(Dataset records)
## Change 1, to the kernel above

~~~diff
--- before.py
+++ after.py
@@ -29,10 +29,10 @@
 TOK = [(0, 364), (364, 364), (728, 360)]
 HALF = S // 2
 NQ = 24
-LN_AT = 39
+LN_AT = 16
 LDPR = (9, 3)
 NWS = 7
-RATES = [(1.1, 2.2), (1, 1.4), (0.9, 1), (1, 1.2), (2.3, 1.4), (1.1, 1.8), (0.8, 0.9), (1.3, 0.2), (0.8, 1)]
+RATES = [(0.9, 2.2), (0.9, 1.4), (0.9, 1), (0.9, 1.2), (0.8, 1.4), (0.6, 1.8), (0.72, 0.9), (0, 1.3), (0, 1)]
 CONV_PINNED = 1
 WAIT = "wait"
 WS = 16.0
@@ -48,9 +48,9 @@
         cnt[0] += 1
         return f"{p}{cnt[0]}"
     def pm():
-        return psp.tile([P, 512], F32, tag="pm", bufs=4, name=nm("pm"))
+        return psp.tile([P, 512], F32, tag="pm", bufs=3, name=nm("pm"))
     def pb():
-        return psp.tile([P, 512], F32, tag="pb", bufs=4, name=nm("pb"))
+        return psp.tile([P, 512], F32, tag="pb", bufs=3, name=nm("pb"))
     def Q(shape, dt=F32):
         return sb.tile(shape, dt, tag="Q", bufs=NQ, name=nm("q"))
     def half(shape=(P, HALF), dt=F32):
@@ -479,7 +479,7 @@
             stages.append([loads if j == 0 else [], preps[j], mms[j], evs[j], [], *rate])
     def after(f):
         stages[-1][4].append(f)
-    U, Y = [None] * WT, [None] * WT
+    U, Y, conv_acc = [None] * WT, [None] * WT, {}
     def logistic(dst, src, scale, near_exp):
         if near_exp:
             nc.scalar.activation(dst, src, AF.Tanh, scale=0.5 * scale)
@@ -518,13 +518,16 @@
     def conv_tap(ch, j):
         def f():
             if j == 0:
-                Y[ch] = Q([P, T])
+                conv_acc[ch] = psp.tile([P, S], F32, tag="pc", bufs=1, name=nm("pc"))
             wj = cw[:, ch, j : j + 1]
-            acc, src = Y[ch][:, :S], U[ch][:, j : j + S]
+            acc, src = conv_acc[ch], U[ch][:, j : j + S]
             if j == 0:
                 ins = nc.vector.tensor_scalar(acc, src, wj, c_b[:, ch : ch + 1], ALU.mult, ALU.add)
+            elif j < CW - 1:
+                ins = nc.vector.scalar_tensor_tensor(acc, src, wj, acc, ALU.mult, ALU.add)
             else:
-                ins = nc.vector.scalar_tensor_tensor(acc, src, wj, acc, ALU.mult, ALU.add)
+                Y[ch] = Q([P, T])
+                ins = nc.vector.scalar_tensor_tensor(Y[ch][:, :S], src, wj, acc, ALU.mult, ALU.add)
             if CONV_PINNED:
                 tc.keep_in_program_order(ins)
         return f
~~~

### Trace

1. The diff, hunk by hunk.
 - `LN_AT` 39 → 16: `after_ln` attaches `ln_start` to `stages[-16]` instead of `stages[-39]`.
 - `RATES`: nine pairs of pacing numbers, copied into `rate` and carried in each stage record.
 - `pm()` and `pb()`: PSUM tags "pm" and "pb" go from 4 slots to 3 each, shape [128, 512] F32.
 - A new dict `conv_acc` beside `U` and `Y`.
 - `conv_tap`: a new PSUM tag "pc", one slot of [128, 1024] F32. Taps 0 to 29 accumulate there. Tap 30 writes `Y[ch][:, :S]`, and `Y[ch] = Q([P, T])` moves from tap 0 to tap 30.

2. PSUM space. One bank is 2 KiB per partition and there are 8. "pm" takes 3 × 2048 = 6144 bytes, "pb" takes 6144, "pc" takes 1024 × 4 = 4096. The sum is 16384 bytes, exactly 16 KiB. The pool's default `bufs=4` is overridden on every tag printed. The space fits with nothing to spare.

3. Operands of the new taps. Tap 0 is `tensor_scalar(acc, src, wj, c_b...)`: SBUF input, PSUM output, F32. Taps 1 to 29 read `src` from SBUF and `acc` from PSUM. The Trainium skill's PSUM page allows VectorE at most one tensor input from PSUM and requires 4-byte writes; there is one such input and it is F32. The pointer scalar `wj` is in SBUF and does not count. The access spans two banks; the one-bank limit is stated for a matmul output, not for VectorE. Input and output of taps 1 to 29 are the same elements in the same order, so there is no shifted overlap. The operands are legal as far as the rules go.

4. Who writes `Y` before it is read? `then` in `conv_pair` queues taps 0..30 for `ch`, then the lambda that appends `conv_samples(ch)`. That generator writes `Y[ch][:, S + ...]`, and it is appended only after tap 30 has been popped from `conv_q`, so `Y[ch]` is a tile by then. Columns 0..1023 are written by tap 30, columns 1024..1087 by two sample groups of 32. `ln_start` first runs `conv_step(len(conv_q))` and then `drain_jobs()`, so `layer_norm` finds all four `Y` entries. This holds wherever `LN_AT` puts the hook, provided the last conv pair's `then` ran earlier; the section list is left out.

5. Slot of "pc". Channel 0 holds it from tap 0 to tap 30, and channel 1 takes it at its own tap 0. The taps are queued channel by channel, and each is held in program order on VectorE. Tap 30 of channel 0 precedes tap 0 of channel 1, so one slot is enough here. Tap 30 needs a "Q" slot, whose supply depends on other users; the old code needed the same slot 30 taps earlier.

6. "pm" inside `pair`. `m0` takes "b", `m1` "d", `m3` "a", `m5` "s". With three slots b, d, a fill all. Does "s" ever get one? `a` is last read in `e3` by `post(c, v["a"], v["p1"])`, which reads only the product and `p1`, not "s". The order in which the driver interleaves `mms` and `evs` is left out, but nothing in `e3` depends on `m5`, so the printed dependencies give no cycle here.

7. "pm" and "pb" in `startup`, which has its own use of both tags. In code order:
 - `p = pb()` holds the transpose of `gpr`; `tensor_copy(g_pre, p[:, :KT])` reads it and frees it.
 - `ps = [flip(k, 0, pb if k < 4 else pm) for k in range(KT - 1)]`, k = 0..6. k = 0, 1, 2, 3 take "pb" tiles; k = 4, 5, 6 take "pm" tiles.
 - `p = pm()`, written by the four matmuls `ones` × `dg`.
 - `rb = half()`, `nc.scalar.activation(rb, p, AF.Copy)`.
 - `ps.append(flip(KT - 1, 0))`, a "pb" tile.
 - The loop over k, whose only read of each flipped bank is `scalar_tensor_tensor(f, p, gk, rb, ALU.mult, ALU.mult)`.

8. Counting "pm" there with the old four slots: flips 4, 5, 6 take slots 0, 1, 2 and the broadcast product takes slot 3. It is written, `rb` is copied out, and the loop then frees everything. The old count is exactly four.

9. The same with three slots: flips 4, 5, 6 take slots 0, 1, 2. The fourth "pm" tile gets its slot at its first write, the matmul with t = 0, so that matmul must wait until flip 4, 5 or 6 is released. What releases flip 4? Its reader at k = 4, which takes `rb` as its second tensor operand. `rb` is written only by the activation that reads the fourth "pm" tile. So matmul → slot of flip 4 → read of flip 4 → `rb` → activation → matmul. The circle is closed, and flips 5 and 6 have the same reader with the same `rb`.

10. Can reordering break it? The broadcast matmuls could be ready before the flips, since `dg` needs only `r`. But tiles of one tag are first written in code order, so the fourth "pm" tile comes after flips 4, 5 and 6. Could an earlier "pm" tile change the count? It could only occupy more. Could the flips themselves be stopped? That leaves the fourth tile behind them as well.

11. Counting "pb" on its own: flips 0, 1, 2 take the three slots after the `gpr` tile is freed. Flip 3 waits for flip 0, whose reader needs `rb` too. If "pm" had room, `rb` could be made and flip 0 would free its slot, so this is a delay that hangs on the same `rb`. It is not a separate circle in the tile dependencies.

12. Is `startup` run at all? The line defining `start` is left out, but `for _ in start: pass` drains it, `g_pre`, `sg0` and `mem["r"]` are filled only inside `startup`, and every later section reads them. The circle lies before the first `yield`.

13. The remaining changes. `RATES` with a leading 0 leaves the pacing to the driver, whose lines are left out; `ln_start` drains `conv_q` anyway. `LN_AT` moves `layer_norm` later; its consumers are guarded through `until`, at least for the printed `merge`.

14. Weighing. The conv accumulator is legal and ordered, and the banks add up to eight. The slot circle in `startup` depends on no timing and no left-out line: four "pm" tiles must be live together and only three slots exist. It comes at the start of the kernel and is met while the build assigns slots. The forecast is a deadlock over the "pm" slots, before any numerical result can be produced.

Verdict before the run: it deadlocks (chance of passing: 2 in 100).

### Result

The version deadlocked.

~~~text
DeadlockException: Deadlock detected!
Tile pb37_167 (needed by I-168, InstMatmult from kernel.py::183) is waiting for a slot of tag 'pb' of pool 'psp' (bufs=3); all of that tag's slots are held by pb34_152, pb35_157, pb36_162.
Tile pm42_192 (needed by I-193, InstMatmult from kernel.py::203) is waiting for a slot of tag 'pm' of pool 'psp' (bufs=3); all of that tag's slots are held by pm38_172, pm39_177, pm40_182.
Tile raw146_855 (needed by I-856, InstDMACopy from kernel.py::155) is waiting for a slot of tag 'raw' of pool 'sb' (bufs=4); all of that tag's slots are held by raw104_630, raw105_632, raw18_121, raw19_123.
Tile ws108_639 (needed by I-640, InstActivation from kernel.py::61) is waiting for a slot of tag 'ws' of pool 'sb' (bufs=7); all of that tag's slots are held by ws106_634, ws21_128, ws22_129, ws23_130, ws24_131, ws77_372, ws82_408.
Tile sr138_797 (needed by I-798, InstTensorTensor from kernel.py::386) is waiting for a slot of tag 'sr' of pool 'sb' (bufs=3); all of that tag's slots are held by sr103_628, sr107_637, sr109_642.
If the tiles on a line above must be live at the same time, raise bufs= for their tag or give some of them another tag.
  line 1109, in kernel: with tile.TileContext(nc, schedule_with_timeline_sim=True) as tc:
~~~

_Task_:
Show the lines above with "loop".

_Expected answer_:
 - The loop over k, whose only read of each flipped bank is `scalar_tensor_tensor(f, p, gk, rb, ALU.mult, ALU.mult)`.
8. Counting "pm" there with the old four slots: flips 4, 5, 6 take slots 0, 1, 2 and the broadcast product takes slot 3. It is written, `rb` is copied out, and the loop then frees everything. The old count is exactly four.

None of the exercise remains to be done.